■ PROMPT ■
Copy each line below containing "step".

......

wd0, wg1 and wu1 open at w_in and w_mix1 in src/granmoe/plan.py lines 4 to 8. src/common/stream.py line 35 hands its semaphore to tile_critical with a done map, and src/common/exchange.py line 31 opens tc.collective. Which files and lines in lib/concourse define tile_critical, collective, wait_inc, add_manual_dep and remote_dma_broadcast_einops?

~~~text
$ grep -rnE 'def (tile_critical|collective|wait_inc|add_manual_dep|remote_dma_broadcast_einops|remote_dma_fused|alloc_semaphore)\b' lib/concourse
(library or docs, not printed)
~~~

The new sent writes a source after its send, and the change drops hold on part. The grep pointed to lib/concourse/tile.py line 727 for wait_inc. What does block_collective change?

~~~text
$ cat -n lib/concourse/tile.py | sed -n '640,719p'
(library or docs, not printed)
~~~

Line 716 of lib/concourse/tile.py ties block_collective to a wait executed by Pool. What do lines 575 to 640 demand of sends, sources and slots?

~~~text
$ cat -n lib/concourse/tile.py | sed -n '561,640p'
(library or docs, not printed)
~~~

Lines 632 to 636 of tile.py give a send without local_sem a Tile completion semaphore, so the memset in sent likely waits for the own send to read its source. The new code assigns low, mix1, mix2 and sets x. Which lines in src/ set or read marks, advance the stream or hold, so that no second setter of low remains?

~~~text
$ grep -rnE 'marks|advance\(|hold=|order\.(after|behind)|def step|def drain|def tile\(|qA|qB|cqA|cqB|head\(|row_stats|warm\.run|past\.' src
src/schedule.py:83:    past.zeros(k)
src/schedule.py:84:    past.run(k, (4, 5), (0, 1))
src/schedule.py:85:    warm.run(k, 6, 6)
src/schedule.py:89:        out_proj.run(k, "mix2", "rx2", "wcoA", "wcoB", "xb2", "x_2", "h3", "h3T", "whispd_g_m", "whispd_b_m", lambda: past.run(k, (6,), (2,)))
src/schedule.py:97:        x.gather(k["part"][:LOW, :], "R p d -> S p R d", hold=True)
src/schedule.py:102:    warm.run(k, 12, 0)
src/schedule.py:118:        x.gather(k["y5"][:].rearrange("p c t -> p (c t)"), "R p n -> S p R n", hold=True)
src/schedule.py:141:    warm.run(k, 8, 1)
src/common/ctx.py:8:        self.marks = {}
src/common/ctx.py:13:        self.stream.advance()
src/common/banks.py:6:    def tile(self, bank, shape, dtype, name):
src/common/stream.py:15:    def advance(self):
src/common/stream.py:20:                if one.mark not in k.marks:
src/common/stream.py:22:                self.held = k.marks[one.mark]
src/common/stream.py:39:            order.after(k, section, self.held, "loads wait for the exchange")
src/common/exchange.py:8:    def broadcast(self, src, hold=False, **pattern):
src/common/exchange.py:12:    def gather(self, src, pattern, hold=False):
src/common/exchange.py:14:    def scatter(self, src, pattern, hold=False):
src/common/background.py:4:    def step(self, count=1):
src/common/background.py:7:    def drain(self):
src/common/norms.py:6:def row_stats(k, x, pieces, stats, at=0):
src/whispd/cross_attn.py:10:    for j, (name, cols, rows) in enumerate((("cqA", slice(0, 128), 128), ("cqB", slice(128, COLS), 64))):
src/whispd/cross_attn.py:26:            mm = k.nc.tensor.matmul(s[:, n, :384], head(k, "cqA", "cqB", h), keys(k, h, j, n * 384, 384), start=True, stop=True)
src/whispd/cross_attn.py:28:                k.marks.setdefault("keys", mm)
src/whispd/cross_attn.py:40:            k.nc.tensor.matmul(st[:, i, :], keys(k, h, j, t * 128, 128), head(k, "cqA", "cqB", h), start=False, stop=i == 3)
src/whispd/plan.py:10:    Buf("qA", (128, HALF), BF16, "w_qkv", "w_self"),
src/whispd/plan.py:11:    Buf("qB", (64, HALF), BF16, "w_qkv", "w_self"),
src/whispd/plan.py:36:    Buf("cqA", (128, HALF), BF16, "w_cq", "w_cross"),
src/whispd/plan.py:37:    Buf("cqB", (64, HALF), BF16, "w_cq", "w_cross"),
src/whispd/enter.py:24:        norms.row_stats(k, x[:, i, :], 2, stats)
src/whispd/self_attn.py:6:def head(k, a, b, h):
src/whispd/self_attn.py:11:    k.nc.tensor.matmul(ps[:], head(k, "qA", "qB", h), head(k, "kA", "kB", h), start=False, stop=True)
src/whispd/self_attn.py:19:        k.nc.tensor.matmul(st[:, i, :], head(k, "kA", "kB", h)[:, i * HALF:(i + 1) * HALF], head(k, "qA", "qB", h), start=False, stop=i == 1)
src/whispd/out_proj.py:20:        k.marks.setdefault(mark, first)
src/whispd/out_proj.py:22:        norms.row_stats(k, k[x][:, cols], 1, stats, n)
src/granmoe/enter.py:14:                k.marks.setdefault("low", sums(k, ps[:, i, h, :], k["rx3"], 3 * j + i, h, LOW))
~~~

......

■ ANSWER TO THE PROBLEM ■
$ grep -rnE 'marks|advance\(|hold=|order\.(after|behind)|def step|def drain|def tile\(|qA|qB|cqA|cqB|head\(|row_stats|warm\.run|past\.' src
src/common/background.py:4:    def step(self, count=1):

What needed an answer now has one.